### To do
Please give back, word for word, only the lines starting at the one containing "KV_WIDTH = KV_HEADS * HEAD_DIM" and ending at the one containing "import numpy as np" within the material below.

□ □ □ □ □

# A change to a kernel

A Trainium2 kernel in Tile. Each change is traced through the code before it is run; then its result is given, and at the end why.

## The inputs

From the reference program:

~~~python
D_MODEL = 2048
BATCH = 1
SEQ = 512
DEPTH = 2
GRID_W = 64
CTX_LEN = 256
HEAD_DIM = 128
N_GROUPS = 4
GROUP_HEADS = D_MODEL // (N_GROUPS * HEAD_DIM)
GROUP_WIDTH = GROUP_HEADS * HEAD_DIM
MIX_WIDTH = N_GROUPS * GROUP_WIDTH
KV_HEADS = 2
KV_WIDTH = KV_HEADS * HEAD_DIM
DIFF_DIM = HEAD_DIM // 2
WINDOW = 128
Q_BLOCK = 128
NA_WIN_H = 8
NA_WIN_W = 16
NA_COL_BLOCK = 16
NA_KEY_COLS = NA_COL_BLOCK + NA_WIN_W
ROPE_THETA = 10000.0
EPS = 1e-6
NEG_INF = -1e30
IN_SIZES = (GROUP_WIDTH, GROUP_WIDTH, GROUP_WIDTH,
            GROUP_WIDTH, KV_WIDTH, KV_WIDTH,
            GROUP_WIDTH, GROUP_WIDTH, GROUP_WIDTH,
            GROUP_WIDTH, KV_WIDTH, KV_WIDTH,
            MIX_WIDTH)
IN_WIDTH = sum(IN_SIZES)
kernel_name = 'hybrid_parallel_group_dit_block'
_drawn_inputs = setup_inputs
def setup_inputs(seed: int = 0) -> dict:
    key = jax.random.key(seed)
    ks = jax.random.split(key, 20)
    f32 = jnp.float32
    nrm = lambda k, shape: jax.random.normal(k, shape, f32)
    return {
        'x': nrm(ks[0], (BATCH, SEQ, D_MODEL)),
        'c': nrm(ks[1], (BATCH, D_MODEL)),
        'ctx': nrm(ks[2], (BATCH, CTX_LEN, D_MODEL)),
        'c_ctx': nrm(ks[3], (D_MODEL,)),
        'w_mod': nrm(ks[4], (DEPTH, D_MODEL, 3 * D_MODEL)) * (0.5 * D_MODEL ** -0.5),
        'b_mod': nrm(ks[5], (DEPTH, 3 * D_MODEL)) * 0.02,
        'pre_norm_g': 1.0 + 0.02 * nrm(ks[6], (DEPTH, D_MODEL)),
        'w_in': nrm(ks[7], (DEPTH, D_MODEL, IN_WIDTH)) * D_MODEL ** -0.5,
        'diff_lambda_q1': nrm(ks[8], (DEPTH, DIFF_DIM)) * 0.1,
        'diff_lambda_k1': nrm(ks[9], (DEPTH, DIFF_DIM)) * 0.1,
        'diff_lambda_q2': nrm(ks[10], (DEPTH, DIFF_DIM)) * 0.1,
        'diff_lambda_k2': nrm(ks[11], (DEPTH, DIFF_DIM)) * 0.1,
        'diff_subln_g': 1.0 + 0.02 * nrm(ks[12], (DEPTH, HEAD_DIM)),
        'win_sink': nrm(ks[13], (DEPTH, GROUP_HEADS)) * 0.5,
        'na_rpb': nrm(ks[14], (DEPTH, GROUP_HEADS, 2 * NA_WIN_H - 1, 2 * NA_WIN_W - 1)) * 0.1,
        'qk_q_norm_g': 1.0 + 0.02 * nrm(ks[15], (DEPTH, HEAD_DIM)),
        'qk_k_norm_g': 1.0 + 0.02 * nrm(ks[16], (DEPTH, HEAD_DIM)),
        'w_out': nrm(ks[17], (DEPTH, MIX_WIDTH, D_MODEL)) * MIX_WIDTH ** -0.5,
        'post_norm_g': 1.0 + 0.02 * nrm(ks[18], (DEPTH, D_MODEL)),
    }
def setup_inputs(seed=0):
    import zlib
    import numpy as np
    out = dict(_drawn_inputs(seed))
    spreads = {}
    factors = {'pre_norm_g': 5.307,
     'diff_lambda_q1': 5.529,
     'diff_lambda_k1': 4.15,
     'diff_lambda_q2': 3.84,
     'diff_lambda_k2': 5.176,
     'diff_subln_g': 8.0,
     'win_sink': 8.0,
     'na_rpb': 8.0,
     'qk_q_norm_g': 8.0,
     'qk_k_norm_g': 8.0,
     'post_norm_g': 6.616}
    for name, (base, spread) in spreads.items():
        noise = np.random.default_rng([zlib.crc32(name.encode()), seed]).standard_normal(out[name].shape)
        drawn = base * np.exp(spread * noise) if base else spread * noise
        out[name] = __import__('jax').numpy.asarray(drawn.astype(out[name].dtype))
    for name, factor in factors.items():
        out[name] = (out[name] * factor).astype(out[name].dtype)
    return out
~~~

□ □ □ □ □

### Response to the exercise
KV_WIDTH = KV_HEADS * HEAD_DIM
DIFF_DIM = HEAD_DIM // 2
WINDOW = 128
Q_BLOCK = 128
NA_WIN_H = 8
NA_WIN_W = 16
NA_COL_BLOCK = 16
NA_KEY_COLS = NA_COL_BLOCK + NA_WIN_W
ROPE_THETA = 10000.0
EPS = 1e-6
NEG_INF = -1e30
IN_SIZES = (GROUP_WIDTH, GROUP_WIDTH, GROUP_WIDTH,
            GROUP_WIDTH, KV_WIDTH, KV_WIDTH,
            GROUP_WIDTH, GROUP_WIDTH, GROUP_WIDTH,
            GROUP_WIDTH, KV_WIDTH, KV_WIDTH,
            MIX_WIDTH)
IN_WIDTH = sum(IN_SIZES)
kernel_name = 'hybrid_parallel_group_dit_block'
_drawn_inputs = setup_inputs
def setup_inputs(seed: int = 0) -> dict:
    key = jax.random.key(seed)
    ks = jax.random.split(key, 20)
    f32 = jnp.float32
    nrm = lambda k, shape: jax.random.normal(k, shape, f32)
    return {
        'x': nrm(ks[0], (BATCH, SEQ, D_MODEL)),
        'c': nrm(ks[1], (BATCH, D_MODEL)),
        'ctx': nrm(ks[2], (BATCH, CTX_LEN, D_MODEL)),
        'c_ctx': nrm(ks[3], (D_MODEL,)),
        'w_mod': nrm(ks[4], (DEPTH, D_MODEL, 3 * D_MODEL)) * (0.5 * D_MODEL ** -0.5),
        'b_mod': nrm(ks[5], (DEPTH, 3 * D_MODEL)) * 0.02,
        'pre_norm_g': 1.0 + 0.02 * nrm(ks[6], (DEPTH, D_MODEL)),
        'w_in': nrm(ks[7], (DEPTH, D_MODEL, IN_WIDTH)) * D_MODEL ** -0.5,
        'diff_lambda_q1': nrm(ks[8], (DEPTH, DIFF_DIM)) * 0.1,
        'diff_lambda_k1': nrm(ks[9], (DEPTH, DIFF_DIM)) * 0.1,
        'diff_lambda_q2': nrm(ks[10], (DEPTH, DIFF_DIM)) * 0.1,
        'diff_lambda_k2': nrm(ks[11], (DEPTH, DIFF_DIM)) * 0.1,
        'diff_subln_g': 1.0 + 0.02 * nrm(ks[12], (DEPTH, HEAD_DIM)),
        'win_sink': nrm(ks[13], (DEPTH, GROUP_HEADS)) * 0.5,
        'na_rpb': nrm(ks[14], (DEPTH, GROUP_HEADS, 2 * NA_WIN_H - 1, 2 * NA_WIN_W - 1)) * 0.1,
        'qk_q_norm_g': 1.0 + 0.02 * nrm(ks[15], (DEPTH, HEAD_DIM)),
        'qk_k_norm_g': 1.0 + 0.02 * nrm(ks[16], (DEPTH, HEAD_DIM)),
        'w_out': nrm(ks[17], (DEPTH, MIX_WIDTH, D_MODEL)) * MIX_WIDTH ** -0.5,
        'post_norm_g': 1.0 + 0.02 * nrm(ks[18], (DEPTH, D_MODEL)),
    }
def setup_inputs(seed=0):
    import zlib
    import numpy as np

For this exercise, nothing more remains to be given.